_Your instructions_.
Extract from the entries below, exactly as given, only the lines from the line containing "for name, value" to the line containing "scores_max = np.max(scores, axis=-1, keepdims=True)", both lines included.

= Beginning of Section =

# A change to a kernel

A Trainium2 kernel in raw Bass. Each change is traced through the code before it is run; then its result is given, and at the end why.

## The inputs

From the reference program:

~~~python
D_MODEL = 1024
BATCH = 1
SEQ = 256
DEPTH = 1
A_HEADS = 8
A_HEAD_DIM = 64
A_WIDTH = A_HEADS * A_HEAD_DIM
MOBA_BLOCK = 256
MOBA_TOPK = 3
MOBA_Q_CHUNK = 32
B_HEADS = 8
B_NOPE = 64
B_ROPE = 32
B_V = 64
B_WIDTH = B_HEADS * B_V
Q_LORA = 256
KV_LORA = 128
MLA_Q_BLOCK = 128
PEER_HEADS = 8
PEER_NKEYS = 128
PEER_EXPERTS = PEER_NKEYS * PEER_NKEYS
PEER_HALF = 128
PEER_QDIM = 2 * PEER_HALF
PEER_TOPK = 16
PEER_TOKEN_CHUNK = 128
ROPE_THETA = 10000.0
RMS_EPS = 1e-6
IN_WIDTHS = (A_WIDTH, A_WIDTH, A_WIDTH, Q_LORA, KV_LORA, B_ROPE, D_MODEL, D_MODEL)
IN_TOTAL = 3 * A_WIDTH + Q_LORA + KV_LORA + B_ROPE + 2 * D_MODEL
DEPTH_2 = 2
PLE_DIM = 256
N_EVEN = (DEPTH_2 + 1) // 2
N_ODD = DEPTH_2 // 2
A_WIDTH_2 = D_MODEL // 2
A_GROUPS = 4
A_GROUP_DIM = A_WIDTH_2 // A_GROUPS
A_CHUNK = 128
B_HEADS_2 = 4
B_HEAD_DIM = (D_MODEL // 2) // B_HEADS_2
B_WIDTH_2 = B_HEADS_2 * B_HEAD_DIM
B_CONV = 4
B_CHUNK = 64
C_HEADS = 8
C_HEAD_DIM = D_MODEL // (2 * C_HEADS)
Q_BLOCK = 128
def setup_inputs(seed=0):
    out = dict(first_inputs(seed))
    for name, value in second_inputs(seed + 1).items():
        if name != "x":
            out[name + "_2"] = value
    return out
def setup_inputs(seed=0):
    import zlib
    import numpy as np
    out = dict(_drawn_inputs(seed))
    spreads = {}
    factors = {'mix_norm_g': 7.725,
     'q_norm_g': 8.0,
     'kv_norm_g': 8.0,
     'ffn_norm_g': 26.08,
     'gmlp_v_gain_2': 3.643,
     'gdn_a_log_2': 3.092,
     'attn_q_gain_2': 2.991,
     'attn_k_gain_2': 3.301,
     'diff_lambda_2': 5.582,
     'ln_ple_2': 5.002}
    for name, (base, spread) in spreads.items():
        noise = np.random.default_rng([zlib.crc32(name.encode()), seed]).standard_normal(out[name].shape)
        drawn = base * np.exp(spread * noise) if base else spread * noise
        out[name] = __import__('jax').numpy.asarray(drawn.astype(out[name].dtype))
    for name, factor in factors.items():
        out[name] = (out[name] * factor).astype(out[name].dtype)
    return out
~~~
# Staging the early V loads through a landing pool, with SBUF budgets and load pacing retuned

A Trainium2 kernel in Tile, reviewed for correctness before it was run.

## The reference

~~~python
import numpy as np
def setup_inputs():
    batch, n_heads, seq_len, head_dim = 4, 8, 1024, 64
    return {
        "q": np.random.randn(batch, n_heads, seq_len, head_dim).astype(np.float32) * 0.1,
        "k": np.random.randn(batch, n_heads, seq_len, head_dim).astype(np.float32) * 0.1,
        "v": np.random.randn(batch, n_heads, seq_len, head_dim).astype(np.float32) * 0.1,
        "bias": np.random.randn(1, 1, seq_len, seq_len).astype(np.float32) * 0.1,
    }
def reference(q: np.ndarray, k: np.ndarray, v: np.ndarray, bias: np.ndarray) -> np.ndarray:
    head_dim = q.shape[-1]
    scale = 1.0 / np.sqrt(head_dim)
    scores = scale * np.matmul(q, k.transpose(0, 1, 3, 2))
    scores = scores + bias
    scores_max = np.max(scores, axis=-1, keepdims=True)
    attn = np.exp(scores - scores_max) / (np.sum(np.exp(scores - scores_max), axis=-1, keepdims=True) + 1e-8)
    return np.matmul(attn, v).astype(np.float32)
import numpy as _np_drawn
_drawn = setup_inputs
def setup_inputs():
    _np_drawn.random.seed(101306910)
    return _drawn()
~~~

= End of Section =

_Output_.
    for name, value in second_inputs(seed + 1).items():
        if name != "x":
            out[name + "_2"] = value
    return out
def setup_inputs(seed=0):
    import zlib
    import numpy as np
    out = dict(_drawn_inputs(seed))
    spreads = {}
    factors = {'mix_norm_g': 7.725,
     'q_norm_g': 8.0,
     'kv_norm_g': 8.0,
     'ffn_norm_g': 26.08,
     'gmlp_v_gain_2': 3.643,
     'gdn_a_log_2': 3.092,
     'attn_q_gain_2': 2.991,
     'attn_k_gain_2': 3.301,
     'diff_lambda_2': 5.582,
     'ln_ple_2': 5.002}
    for name, (base, spread) in spreads.items():
        noise = np.random.default_rng([zlib.crc32(name.encode()), seed]).standard_normal(out[name].shape)
        drawn = base * np.exp(spread * noise) if base else spread * noise
        out[name] = __import__('jax').numpy.asarray(drawn.astype(out[name].dtype))
    for name, factor in factors.items():
        out[name] = (out[name] * factor).astype(out[name].dtype)
    return out
~~~
# Staging the early V loads through a landing pool, with SBUF budgets and load pacing retuned

A Trainium2 kernel in Tile, reviewed for correctness before it was run.

## The reference

~~~python
import numpy as np
def setup_inputs():
    batch, n_heads, seq_len, head_dim = 4, 8, 1024, 64
    return {
        "q": np.random.randn(batch, n_heads, seq_len, head_dim).astype(np.float32) * 0.1,
        "k": np.random.randn(batch, n_heads, seq_len, head_dim).astype(np.float32) * 0.1,
        "v": np.random.randn(batch, n_heads, seq_len, head_dim).astype(np.float32) * 0.1,
        "bias": np.random.randn(1, 1, seq_len, seq_len).astype(np.float32) * 0.1,
    }
def reference(q: np.ndarray, k: np.ndarray, v: np.ndarray, bias: np.ndarray) -> np.ndarray:
    head_dim = q.shape[-1]
    scale = 1.0 / np.sqrt(head_dim)
    scores = scale * np.matmul(q, k.transpose(0, 1, 3, 2))
    scores = scores + bias
    scores_max = np.max(scores, axis=-1, keepdims=True)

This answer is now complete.